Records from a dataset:
================================

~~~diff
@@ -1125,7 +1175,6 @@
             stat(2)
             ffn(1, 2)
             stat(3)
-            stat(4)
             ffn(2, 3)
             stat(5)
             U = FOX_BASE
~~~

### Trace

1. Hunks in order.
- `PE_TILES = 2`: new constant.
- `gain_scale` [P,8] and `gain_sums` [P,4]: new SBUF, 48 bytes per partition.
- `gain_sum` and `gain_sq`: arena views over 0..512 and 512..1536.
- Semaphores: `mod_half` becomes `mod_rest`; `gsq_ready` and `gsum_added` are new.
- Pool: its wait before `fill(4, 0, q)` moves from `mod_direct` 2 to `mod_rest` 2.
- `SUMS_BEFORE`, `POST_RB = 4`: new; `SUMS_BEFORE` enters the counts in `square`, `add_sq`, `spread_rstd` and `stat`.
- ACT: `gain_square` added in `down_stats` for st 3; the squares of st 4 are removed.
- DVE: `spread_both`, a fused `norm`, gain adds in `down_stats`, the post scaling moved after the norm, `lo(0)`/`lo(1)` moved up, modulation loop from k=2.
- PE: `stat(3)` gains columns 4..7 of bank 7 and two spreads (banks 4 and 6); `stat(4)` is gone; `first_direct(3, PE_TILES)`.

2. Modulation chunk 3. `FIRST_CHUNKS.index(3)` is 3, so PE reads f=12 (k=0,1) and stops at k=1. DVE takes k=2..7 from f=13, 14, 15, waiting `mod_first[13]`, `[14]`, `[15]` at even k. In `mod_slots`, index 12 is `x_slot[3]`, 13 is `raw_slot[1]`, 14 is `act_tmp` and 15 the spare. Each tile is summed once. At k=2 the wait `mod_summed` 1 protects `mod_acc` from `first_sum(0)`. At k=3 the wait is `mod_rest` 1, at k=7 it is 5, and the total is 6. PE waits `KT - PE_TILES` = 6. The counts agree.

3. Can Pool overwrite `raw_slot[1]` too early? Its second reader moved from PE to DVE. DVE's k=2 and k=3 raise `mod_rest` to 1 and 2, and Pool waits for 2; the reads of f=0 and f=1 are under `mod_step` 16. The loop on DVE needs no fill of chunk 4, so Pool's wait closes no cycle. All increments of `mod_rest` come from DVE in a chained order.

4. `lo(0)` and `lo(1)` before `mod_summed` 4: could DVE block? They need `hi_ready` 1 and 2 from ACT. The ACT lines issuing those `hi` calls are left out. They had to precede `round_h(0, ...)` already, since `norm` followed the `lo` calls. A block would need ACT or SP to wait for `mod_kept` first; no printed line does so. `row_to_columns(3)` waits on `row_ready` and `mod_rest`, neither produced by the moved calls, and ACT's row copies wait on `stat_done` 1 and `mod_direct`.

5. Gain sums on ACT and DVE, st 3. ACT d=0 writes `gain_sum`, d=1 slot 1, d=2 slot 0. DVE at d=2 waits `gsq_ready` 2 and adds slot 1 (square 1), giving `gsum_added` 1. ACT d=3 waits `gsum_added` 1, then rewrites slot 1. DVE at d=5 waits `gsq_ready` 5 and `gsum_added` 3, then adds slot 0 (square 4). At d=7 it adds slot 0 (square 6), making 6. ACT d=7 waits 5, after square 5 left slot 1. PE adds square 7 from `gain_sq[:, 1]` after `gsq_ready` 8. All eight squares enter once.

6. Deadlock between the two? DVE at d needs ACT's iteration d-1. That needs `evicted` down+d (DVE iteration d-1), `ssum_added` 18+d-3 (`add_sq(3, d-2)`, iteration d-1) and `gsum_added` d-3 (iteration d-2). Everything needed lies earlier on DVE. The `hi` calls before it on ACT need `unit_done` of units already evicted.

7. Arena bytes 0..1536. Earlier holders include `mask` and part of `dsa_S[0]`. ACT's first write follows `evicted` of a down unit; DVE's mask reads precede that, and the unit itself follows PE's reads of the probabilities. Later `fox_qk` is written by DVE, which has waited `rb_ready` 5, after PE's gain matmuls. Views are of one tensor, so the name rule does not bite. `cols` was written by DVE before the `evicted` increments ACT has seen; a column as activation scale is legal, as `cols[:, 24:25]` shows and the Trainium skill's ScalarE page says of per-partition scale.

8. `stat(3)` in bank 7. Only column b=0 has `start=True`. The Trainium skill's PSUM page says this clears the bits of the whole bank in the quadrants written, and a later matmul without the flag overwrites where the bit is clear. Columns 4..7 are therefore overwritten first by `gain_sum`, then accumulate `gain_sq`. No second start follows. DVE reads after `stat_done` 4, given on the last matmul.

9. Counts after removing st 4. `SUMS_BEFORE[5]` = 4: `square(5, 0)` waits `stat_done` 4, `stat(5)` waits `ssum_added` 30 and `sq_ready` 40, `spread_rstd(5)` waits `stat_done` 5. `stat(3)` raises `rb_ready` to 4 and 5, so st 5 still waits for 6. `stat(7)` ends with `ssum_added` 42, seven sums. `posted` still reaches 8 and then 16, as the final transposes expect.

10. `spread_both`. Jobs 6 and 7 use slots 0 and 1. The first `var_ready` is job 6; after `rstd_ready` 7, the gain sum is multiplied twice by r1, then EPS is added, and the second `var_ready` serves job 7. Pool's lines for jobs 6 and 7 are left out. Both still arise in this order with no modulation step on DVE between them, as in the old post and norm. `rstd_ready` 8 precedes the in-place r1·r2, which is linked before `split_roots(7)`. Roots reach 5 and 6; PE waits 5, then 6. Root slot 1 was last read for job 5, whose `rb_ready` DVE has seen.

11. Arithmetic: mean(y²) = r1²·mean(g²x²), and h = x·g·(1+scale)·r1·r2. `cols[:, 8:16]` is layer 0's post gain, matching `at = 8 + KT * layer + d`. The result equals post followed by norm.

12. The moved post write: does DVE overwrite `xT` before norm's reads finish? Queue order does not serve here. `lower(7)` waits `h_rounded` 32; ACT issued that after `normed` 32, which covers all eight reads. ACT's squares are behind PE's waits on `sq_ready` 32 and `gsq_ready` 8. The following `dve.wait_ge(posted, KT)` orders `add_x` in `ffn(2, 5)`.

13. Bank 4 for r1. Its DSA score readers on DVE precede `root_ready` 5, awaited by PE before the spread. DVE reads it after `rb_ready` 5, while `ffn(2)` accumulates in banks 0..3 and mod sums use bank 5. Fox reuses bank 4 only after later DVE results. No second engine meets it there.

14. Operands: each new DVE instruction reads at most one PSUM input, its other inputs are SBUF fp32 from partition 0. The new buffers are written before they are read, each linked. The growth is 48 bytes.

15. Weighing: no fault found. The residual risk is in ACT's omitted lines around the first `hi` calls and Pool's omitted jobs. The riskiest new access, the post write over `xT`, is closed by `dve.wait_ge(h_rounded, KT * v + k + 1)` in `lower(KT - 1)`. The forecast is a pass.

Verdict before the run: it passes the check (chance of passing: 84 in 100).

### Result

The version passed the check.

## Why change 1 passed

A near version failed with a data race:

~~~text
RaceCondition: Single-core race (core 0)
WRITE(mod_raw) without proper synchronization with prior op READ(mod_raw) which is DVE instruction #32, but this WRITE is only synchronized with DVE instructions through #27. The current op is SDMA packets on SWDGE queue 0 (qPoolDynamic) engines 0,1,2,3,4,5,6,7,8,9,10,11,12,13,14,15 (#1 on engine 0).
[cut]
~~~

================================

Scan the records above for the lines holding "2. Modulation chunk" and "4: could DVE". Transcribe those two and every line between them word for word, and no others.

2. Modulation chunk 3. `FIRST_CHUNKS.index(3)` is 3, so PE reads f=12 (k=0,1) and stops at k=1. DVE takes k=2..7 from f=13, 14, 15, waiting `mod_first[13]`, `[14]`, `[15]` at even k. In `mod_slots`, index 12 is `x_slot[3]`, 13 is `raw_slot[1]`, 14 is `act_tmp` and 15 the spare. Each tile is summed once. At k=2 the wait `mod_summed` 1 protects `mod_acc` from `first_sum(0)`. At k=3 the wait is `mod_rest` 1, at k=7 it is 5, and the total is 6. PE waits `KT - PE_TILES` = 6. The counts agree.

3. Can Pool overwrite `raw_slot[1]` too early? Its second reader moved from PE to DVE. DVE's k=2 and k=3 raise `mod_rest` to 1 and 2, and Pool waits for 2; the reads of f=0 and f=1 are under `mod_step` 16. The loop on DVE needs no fill of chunk 4, so Pool's wait closes no cycle. All increments of `mod_rest` come from DVE in a chained order.

4. `lo(0)` and `lo(1)` before `mod_summed` 4: could DVE block? They need `hi_ready` 1 and 2 from ACT. The ACT lines issuing those `hi` calls are left out. They had to precede `round_h(0, ...)` already, since `norm` followed the `lo` calls. A block would need ACT or SP to wait for `mod_kept` first; no printed line does so. `row_to_columns(3)` waits on `row_ready` and `mod_rest`, neither produced by the moved calls, and ACT's row copies wait on `stat_done` 1 and `mod_direct`.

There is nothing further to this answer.